_WHAT THE EXERCISE ASKS_:
Carry over every entry exactly as it appears in the records.

+++ DATA SUPPLIED

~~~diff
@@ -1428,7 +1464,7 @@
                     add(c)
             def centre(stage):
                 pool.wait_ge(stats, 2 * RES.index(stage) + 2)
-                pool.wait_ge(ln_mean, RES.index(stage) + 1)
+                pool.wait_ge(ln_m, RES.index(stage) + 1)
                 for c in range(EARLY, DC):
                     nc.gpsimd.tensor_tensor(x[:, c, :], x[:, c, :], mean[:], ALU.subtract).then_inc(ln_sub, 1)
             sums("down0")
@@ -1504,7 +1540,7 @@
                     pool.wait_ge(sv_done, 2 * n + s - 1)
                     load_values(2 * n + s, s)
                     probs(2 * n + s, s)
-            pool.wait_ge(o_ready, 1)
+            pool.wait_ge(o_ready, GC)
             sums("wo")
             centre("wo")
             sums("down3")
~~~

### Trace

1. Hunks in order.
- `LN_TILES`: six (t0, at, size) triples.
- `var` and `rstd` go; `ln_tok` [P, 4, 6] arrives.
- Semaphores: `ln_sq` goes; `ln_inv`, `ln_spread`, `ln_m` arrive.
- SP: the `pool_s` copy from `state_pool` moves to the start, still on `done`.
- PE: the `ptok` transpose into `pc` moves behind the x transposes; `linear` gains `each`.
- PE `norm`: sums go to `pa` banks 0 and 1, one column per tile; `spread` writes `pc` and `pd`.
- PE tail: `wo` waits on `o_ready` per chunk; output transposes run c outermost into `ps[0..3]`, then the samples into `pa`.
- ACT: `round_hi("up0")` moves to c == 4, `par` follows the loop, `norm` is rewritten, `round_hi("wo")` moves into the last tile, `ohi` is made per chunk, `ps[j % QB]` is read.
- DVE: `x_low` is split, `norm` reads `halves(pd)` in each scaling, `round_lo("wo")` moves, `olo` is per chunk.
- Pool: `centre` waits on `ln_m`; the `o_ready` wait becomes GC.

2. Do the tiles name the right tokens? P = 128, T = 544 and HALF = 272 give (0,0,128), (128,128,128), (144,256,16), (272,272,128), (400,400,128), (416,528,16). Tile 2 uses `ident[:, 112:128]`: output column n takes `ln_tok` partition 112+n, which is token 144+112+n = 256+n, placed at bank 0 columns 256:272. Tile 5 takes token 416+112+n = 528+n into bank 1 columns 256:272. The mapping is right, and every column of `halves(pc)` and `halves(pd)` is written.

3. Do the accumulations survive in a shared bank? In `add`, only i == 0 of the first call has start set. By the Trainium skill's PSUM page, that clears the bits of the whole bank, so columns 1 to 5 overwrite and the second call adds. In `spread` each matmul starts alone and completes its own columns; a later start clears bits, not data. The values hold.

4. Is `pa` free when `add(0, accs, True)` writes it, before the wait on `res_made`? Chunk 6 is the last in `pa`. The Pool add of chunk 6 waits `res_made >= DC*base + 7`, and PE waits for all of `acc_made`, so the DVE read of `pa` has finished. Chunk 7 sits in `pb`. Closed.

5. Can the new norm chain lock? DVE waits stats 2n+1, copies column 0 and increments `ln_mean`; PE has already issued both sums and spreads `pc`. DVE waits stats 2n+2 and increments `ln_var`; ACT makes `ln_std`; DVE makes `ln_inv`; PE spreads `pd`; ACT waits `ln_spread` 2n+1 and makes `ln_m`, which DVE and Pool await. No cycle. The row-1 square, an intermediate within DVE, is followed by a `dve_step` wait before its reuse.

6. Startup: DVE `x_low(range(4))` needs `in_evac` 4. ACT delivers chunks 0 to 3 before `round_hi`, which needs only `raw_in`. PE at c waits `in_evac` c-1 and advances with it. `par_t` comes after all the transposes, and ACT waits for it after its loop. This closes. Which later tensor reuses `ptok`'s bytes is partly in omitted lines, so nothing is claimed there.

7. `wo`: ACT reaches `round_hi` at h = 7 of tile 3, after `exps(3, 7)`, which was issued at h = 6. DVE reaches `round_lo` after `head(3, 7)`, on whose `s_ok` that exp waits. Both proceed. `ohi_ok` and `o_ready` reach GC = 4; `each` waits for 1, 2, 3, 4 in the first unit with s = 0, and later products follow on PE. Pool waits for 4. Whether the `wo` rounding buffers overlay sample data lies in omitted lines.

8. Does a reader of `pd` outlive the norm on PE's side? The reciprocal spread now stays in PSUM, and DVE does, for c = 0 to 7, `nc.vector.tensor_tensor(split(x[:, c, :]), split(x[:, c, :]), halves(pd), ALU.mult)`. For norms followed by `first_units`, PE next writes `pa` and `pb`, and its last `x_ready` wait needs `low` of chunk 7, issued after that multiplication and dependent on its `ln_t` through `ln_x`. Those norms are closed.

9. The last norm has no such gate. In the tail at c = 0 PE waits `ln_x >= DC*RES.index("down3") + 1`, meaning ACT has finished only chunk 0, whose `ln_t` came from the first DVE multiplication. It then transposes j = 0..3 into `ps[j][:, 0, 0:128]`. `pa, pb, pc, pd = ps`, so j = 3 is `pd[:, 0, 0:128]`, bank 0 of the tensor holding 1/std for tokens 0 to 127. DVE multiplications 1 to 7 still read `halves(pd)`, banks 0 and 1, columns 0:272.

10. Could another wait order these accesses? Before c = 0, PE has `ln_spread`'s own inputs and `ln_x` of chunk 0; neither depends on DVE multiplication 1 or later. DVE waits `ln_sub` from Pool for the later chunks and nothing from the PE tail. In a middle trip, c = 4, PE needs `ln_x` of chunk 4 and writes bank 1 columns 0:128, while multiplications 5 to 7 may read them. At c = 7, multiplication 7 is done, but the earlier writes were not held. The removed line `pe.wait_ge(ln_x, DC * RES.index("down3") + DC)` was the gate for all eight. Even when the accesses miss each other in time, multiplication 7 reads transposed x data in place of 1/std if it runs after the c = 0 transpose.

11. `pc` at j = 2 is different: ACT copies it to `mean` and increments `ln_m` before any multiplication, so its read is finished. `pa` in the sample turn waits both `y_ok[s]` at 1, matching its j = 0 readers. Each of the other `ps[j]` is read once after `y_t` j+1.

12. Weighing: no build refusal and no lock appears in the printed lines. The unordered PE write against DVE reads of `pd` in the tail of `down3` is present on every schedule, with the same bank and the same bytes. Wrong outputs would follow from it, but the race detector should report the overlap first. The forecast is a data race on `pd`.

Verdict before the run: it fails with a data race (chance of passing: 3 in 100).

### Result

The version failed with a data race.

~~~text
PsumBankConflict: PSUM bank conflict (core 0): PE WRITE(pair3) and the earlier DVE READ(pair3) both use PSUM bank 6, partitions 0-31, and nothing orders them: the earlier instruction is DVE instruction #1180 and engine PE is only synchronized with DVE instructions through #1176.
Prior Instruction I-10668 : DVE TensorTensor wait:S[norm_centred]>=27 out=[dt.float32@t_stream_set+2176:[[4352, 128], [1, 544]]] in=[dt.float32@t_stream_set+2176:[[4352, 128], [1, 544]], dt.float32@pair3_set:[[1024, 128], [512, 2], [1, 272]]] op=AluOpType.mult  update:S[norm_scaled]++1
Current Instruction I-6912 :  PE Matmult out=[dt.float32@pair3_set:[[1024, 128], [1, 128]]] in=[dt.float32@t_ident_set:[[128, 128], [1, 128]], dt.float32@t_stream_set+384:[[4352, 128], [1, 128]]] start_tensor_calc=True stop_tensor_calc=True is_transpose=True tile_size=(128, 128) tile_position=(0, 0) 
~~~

++++++

_EXPECTED OUTPUT_:
~~~diff
@@ -1428,7 +1464,7 @@
                     add(c)
             def centre(stage):
                 pool.wait_ge(stats, 2 * RES.index(stage) + 2)
-                pool.wait_ge(ln_mean, RES.index(stage) + 1)
+                pool.wait_ge(ln_m, RES.index(stage) + 1)
                 for c in range(EARLY, DC):
                     nc.gpsimd.tensor_tensor(x[:, c, :], x[:, c, :], mean[:], ALU.subtract).then_inc(ln_sub, 1)
             sums("down0")
@@ -1504,7 +1540,7 @@
                     pool.wait_ge(sv_done, 2 * n + s - 1)
                     load_values(2 * n + s, s)
                     probs(2 * n + s, s)
-            pool.wait_ge(o_ready, 1)
+            pool.wait_ge(o_ready, GC)
             sums("wo")
             centre("wo")
             sums("down3")
~~~

### Trace

1. Hunks in order.
- `LN_TILES`: six (t0, at, size) triples.
- `var` and `rstd` go; `ln_tok` [P, 4, 6] arrives.
- Semaphores: `ln_sq` goes; `ln_inv`, `ln_spread`, `ln_m` arrive.
- SP: the `pool_s` copy from `state_pool` moves to the start, still on `done`.
- PE: the `ptok` transpose into `pc` moves behind the x transposes; `linear` gains `each`.
- PE `norm`: sums go to `pa` banks 0 and 1, one column per tile; `spread` writes `pc` and `pd`.
- PE tail: `wo` waits on `o_ready` per chunk; output transposes run c outermost into `ps[0..3]`, then the samples into `pa`.
- ACT: `round_hi("up0")` moves to c == 4, `par` follows the loop, `norm` is rewritten, `round_hi("wo")` moves into the last tile, `ohi` is made per chunk, `ps[j % QB]` is read.
- DVE: `x_low` is split, `norm` reads `halves(pd)` in each scaling, `round_lo("wo")` moves, `olo` is per chunk.
- Pool: `centre` waits on `ln_m`; the `o_ready` wait becomes GC.

2. Do the tiles name the right tokens? P = 128, T = 544 and HALF = 272 give (0,0,128), (128,128,128), (144,256,16), (272,272,128), (400,400,128), (416,528,16). Tile 2 uses `ident[:, 112:128]`: output column n takes `ln_tok` partition 112+n, which is token 144+112+n = 256+n, placed at bank 0 columns 256:272. Tile 5 takes token 416+112+n = 528+n into bank 1 columns 256:272. The mapping is right, and every column of `halves(pc)` and `halves(pd)` is written.

3. Do the accumulations survive in a shared bank? In `add`, only i == 0 of the first call has start set. By the Trainium skill's PSUM page, that clears the bits of the whole bank, so columns 1 to 5 overwrite and the second call adds. In `spread` each matmul starts alone and completes its own columns; a later start clears bits, not data. The values hold.

4. Is `pa` free when `add(0, accs, True)` writes it, before the wait on `res_made`? Chunk 6 is the last in `pa`. The Pool add of chunk 6 waits `res_made >= DC*base + 7`, and PE waits for all of `acc_made`, so the DVE read of `pa` has finished. Chunk 7 sits in `pb`. Closed.

5. Can the new norm chain lock? DVE waits stats 2n+1, copies column 0 and increments `ln_mean`; PE has already issued both sums and spreads `pc`. DVE waits stats 2n+2 and increments `ln_var`; ACT makes `ln_std`; DVE makes `ln_inv`; PE spreads `pd`; ACT waits `ln_spread` 2n+1 and makes `ln_m`, which DVE and Pool await. No cycle. The row-1 square, an intermediate within DVE, is followed by a `dve_step` wait before its reuse.

6. Startup: DVE `x_low(range(4))` needs `in_evac` 4. ACT delivers chunks 0 to 3 before `round_hi`, which needs only `raw_in`. PE at c waits `in_evac` c-1 and advances with it. `par_t` comes after all the transposes, and ACT waits for it after its loop. This closes. Which later tensor reuses `ptok`'s bytes is partly in omitted lines, so nothing is claimed there.

7. `wo`: ACT reaches `round_hi` at h = 7 of tile 3, after `exps(3, 7)`, which was issued at h = 6. DVE reaches `round_lo` after `head(3, 7)`, on whose `s_ok` that exp waits. Both proceed. `ohi_ok` and `o_ready` reach GC = 4; `each` waits for 1, 2, 3, 4 in the first unit with s = 0, and later products follow on PE. Pool waits for 4. Whether the `wo` rounding buffers overlay sample data lies in omitted lines.

8. Does a reader of `pd` outlive the norm on PE's side? The reciprocal spread now stays in PSUM, and DVE does, for c = 0 to 7, `nc.vector.tensor_tensor(split(x[:, c, :]), split(x[:, c, :]), halves(pd), ALU.mult)`. For norms followed by `first_units`, PE next writes `pa` and `pb`, and its last `x_ready` wait needs `low` of chunk 7, issued after that multiplication and dependent on its `ln_t` through `ln_x`. Those norms are closed.

9. The last norm has no such gate. In the tail at c = 0 PE waits `ln_x >= DC*RES.index("down3") + 1`, meaning ACT has finished only chunk 0, whose `ln_t` came from the first DVE multiplication. It then transposes j = 0..3 into `ps[j][:, 0, 0:128]`. `pa, pb, pc, pd = ps`, so j = 3 is `pd[:, 0, 0:128]`, bank 0 of the tensor holding 1/std for tokens 0 to 127. DVE multiplications 1 to 7 still read `halves(pd)`, banks 0 and 1, columns 0:272.

10. Could another wait order these accesses? Before c = 0, PE has `ln_spread`'s own inputs and `ln_x` of chunk 0; neither depends on DVE multiplication 1 or later. DVE waits `ln_sub` from Pool for the later chunks and nothing from the PE tail. In a middle trip, c = 4, PE needs `ln_x` of chunk 4 and writes bank 1 columns 0:128, while multiplications 5 to 7 may read them. At c = 7, multiplication 7 is done, but the earlier writes were not held. The removed line `pe.wait_ge(ln_x, DC * RES.index("down3") + DC)` was the gate for all eight. Even when the accesses miss each other in time, multiplication 7 reads transposed x data in place of 1/std if it runs after the c = 0 transpose.

11. `pc` at j = 2 is different: ACT copies it to `mean` and increments `ln_m` before any multiplication, so its read is finished. `pa` in the sample turn waits both `y_ok[s]` at 1, matching its j = 0 readers. Each of the other `ps[j]` is read once after `y_t` j+1.

12. Weighing: no build refusal and no lock appears in the printed lines. The unordered PE write against DVE reads of `pd` in the tail of `down3` is present on every schedule, with the same bank and the same bytes. Wrong outputs would follow from it, but the race detector should report the overlap first. The forecast is a data race on `pd`.

Verdict before the run: it fails with a data race (chance of passing: 3 in 100).

### Result

The version failed with a data race.

~~~text
PsumBankConflict: PSUM bank conflict (core 0): PE WRITE(pair3) and the earlier DVE READ(pair3) both use PSUM bank 6, partitions 0-31, and nothing orders them: the earlier instruction is DVE instruction #1180 and engine PE is only synchronized with DVE instructions through #1176.
Prior Instruction I-10668 : DVE TensorTensor wait:S[norm_centred]>=27 out=[dt.float32@t_stream_set+2176:[[4352, 128], [1, 544]]] in=[dt.float32@t_stream_set+2176:[[4352, 128], [1, 544]], dt.float32@pair3_set:[[1024, 128], [512, 2], [1, 272]]] op=AluOpType.mult  update:S[norm_scaled]++1
Current Instruction I-6912 :  PE Matmult out=[dt.float32@pair3_set:[[1024, 128], [1, 128]]] in=[dt.float32@t_ident_set:[[128, 128], [1, 128]], dt.float32@t_stream_set+384:[[4352, 128], [1, 128]]] start_tensor_calc=True stop_tensor_calc=True is_transpose=True tile_size=(128, 128) tile_position=(0, 0) 
~~~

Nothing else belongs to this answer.